Exercise instructions: Scan the records for "overwrites". Show the matching lines.
*** Block opens ***
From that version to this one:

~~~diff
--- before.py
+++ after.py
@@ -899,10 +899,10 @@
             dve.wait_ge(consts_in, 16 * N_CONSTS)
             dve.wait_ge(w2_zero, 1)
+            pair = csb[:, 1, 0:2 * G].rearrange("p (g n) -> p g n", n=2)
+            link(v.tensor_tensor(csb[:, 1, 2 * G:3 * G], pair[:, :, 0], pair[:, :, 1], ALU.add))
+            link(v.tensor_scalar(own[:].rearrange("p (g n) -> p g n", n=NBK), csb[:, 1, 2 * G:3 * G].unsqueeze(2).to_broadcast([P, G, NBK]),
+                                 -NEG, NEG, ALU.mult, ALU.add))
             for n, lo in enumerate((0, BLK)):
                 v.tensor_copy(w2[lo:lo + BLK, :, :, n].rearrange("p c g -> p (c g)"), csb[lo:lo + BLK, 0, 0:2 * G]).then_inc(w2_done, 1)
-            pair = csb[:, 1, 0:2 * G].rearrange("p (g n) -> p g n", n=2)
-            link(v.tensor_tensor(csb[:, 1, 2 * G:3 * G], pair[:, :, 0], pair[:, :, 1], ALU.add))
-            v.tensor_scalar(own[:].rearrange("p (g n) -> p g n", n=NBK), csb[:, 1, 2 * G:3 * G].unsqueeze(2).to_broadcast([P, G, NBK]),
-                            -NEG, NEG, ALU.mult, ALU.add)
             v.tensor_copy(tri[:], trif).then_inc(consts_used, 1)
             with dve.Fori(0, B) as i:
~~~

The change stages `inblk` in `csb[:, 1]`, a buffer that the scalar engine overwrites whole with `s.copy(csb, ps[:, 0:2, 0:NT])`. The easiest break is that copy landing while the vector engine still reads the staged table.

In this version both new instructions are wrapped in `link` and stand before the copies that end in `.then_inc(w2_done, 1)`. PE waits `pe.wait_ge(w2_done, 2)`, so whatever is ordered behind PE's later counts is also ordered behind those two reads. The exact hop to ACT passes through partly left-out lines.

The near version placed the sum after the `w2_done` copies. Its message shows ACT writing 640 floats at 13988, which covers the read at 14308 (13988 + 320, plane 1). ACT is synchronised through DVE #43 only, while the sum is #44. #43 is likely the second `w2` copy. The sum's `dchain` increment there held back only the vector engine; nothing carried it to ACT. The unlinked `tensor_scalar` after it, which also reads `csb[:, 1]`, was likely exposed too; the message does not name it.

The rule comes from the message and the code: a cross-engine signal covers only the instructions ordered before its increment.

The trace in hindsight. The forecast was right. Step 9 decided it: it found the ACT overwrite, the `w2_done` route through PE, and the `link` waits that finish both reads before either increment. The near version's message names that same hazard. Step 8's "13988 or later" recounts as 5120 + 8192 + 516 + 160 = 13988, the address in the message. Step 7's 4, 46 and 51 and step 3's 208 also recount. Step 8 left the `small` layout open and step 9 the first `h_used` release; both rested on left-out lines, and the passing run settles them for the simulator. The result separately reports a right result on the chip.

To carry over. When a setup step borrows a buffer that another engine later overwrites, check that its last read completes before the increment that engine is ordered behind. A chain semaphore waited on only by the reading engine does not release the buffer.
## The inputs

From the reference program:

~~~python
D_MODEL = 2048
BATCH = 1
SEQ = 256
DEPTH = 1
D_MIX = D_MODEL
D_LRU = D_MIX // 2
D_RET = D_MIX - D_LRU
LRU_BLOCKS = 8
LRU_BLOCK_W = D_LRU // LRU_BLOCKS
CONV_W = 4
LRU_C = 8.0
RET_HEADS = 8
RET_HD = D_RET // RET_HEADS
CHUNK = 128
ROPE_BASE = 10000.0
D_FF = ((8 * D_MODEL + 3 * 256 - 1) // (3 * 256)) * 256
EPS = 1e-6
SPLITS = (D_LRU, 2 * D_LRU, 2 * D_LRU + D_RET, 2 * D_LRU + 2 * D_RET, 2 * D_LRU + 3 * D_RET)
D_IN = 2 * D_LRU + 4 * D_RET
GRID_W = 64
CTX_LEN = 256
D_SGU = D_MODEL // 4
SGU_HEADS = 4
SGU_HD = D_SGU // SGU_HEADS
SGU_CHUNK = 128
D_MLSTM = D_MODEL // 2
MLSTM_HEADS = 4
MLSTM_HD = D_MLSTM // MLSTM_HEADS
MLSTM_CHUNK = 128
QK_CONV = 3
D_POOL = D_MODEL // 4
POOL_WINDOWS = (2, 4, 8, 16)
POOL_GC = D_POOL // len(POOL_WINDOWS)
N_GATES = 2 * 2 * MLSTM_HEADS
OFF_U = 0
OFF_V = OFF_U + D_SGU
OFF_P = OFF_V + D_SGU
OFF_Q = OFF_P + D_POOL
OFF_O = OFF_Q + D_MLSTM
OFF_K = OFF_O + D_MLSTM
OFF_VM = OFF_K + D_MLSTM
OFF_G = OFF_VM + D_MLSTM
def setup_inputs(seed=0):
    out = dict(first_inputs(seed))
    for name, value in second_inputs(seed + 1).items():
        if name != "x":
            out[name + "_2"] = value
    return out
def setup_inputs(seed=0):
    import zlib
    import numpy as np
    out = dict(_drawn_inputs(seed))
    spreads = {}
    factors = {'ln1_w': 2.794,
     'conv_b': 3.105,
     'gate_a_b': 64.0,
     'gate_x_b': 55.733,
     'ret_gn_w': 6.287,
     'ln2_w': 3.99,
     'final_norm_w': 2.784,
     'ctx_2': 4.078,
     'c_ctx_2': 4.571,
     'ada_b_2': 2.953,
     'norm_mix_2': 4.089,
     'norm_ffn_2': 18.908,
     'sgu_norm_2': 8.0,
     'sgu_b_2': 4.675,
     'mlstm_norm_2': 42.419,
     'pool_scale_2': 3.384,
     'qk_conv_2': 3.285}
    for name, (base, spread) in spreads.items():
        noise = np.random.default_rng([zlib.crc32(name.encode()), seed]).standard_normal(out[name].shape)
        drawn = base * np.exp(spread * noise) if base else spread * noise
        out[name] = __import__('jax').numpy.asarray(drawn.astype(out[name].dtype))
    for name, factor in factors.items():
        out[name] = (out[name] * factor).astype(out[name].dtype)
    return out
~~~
*** Block closes ***
Response for this exercise:
The change stages `inblk` in `csb[:, 1]`, a buffer that the scalar engine overwrites whole with `s.copy(csb, ps[:, 0:2, 0:NT])`. The easiest break is that copy landing while the vector engine still reads the staged table.
To carry over. When a setup step borrows a buffer that another engine later overwrites, check that its last read completes before the increment that engine is ordered behind. A chain semaphore waited on only by the reading engine does not release the buffer.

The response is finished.